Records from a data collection
☆ ☆ ☆

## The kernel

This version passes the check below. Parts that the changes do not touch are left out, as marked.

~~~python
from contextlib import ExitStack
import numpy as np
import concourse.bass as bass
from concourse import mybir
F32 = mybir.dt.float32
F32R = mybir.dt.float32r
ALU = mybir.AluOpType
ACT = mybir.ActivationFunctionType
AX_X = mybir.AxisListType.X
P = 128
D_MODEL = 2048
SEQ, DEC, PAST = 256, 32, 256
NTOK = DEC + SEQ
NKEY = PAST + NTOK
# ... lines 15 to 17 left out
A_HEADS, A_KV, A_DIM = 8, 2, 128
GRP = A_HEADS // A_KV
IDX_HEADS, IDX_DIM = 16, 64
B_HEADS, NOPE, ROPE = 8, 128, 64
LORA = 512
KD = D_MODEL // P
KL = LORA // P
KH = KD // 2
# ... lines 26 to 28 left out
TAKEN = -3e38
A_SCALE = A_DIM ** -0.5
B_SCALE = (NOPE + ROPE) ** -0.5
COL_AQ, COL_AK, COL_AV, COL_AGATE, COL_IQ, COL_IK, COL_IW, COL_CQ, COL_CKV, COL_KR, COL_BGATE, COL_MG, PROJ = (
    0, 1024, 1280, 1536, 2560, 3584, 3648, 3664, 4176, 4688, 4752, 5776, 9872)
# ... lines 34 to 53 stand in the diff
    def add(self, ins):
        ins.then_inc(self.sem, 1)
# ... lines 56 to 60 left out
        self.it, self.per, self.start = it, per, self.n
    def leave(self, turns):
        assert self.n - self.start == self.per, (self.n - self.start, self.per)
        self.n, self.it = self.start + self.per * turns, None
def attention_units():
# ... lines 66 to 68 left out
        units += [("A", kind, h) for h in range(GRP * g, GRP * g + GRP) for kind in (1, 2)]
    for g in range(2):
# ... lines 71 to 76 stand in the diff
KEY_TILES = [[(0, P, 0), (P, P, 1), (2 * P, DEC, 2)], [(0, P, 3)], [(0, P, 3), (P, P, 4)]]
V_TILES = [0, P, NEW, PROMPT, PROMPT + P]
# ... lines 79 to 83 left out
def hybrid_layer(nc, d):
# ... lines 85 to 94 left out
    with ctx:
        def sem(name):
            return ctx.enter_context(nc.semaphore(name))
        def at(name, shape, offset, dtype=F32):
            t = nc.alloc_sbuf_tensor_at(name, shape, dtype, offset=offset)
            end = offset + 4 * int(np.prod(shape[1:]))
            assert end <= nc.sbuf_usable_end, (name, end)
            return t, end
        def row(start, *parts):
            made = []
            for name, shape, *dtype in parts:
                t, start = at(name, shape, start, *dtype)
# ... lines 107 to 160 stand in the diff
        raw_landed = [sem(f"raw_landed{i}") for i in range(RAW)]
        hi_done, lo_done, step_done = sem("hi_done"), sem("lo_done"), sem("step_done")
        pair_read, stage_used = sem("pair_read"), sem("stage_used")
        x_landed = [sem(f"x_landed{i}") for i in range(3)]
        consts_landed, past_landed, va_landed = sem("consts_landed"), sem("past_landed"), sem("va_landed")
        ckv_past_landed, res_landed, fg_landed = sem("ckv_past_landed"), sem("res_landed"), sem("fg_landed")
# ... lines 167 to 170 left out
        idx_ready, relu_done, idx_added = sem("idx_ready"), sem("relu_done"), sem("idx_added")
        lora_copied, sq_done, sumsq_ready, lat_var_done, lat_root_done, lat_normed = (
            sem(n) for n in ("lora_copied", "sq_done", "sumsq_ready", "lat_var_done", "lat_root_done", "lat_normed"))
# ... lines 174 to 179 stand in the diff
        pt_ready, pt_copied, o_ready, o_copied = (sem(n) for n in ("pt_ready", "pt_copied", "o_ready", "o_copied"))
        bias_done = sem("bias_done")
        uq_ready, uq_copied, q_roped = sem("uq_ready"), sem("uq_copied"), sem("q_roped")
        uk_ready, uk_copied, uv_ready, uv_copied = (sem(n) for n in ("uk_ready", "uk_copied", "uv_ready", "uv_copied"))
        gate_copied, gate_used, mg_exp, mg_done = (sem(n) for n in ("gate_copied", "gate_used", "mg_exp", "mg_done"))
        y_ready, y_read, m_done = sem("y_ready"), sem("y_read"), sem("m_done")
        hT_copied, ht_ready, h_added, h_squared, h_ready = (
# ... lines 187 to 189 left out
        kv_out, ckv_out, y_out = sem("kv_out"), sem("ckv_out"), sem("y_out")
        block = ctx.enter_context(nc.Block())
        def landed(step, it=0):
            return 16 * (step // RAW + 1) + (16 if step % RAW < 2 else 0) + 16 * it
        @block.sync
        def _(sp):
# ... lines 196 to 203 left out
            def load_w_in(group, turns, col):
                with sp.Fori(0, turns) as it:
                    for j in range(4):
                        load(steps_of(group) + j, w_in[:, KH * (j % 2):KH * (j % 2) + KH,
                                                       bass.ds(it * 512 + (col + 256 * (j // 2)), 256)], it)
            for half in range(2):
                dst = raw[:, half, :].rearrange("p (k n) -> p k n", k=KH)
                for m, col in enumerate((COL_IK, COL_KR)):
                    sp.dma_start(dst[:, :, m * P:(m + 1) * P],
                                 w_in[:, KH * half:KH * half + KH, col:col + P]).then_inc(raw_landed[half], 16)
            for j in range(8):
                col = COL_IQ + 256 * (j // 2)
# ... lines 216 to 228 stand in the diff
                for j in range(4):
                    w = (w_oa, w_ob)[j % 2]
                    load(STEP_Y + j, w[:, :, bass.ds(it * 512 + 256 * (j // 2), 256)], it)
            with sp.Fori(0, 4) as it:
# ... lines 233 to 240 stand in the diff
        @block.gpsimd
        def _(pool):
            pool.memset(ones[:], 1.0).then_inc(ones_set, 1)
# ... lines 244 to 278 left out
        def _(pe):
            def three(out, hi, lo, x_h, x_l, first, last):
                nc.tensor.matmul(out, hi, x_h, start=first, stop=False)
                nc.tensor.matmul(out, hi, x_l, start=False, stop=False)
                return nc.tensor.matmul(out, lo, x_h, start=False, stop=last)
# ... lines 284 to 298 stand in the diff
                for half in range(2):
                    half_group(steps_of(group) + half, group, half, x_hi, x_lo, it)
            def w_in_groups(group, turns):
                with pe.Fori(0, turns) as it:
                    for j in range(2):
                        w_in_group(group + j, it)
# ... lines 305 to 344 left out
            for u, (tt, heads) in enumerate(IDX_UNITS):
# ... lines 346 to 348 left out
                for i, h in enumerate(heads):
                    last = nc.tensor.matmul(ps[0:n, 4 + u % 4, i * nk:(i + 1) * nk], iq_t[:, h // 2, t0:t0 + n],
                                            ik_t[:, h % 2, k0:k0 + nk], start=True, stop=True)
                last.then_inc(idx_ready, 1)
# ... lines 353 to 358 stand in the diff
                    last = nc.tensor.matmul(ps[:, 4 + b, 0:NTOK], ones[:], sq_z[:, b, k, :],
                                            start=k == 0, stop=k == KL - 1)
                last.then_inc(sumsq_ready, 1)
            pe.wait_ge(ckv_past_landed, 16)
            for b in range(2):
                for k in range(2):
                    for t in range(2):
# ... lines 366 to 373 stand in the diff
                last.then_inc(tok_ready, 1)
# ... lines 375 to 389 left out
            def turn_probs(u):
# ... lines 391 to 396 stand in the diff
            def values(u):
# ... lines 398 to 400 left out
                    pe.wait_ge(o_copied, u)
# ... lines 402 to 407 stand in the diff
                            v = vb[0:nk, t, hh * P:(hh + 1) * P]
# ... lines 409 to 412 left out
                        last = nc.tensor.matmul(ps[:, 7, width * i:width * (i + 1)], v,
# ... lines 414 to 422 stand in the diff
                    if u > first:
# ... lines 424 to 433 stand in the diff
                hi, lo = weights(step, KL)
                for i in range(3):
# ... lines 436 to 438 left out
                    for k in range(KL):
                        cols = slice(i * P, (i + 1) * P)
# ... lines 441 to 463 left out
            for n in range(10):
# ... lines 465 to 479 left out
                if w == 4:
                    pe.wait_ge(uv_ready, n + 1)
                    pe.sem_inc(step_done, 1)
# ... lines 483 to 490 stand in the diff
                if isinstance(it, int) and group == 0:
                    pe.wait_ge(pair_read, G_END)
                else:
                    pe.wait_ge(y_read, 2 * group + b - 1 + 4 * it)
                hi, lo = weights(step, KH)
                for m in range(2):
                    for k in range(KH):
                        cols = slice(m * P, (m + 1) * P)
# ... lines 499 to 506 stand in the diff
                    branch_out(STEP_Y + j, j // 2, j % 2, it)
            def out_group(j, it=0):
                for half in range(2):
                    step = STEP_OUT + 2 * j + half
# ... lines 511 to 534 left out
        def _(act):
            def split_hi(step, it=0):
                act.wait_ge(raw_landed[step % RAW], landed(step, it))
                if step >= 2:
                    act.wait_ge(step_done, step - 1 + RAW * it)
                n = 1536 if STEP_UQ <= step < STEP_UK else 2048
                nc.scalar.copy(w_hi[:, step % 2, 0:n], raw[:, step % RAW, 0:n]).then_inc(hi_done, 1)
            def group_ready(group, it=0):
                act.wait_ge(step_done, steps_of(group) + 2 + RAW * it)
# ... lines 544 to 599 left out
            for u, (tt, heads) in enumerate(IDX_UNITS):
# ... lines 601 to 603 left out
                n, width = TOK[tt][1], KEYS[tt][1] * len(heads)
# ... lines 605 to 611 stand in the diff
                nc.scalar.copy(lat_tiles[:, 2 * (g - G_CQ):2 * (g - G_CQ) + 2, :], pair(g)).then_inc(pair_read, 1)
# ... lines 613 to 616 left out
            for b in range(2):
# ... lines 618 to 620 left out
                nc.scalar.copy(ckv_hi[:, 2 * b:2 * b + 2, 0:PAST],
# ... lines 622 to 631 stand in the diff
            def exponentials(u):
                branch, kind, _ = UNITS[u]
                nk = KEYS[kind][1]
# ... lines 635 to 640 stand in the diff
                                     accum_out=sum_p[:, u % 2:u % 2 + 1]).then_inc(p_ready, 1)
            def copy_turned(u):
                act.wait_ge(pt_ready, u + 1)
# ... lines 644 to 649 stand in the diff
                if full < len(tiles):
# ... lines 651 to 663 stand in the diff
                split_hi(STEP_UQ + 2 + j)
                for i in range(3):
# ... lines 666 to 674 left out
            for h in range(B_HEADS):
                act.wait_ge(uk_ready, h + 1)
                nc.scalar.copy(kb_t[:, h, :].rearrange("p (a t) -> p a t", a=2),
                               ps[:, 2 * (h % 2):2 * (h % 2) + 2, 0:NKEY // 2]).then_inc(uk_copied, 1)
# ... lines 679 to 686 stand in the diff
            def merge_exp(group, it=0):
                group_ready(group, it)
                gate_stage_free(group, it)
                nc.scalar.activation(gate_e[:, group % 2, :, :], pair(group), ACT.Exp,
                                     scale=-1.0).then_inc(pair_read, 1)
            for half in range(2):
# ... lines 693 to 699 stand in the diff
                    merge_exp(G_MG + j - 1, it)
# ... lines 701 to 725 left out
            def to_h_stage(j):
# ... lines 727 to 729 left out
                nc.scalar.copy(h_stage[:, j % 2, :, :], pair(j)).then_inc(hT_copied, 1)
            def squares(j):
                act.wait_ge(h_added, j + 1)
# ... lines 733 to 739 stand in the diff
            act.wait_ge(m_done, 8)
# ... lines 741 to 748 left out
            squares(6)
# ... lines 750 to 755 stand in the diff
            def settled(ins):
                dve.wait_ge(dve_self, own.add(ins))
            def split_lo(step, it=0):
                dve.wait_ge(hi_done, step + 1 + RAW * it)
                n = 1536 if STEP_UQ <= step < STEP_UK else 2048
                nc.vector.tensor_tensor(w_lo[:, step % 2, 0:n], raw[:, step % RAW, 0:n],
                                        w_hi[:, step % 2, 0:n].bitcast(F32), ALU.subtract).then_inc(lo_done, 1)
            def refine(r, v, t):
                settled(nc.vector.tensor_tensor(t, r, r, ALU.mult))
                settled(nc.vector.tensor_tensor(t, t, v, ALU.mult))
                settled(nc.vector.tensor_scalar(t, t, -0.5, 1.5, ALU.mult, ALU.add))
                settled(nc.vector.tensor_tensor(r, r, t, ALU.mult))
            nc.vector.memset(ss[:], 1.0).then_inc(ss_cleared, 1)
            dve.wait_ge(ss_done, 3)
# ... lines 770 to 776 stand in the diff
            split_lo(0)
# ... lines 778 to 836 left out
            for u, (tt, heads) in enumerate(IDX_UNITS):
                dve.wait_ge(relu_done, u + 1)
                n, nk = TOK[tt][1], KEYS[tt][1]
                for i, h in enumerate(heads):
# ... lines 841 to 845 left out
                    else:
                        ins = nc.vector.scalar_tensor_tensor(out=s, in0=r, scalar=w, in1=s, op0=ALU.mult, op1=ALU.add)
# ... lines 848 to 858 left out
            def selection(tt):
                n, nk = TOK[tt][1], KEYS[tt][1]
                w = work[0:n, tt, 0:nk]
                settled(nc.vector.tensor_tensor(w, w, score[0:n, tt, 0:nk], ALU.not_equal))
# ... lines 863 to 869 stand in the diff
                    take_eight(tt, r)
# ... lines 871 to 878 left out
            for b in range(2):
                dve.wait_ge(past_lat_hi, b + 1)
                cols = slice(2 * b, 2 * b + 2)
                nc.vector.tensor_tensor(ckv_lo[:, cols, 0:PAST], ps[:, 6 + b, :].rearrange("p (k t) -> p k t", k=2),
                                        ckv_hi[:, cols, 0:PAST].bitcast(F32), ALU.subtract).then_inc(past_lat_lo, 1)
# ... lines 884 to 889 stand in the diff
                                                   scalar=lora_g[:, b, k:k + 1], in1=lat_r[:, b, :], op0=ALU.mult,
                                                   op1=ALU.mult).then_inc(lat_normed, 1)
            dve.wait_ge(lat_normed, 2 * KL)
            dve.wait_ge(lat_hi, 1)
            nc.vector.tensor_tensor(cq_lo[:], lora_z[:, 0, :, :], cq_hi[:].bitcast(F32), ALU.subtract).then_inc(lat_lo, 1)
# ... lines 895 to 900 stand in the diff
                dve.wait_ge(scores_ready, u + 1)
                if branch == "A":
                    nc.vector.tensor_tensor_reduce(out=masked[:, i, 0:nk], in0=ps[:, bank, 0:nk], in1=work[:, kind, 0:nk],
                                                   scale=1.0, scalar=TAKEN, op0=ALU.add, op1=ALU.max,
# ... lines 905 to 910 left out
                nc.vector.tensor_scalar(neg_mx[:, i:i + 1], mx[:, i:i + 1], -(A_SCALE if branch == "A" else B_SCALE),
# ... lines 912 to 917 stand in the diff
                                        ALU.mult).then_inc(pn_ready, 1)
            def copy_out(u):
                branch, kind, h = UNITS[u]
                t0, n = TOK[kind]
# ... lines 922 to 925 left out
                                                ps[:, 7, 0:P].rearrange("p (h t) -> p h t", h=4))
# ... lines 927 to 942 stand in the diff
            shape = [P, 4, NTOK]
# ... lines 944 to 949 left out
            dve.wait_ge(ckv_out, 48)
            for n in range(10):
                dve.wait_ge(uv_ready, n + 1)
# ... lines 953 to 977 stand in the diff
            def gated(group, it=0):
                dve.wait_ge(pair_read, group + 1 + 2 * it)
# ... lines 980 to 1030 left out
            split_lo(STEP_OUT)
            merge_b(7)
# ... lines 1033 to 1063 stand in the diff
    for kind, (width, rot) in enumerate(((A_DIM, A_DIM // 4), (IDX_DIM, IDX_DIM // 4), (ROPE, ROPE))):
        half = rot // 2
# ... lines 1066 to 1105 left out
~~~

☆ ☆ ☆

**Exercise aim:** Please say how many lines in the entries hold the string "mybir". Give only the number.

**Result of this exercise:** 6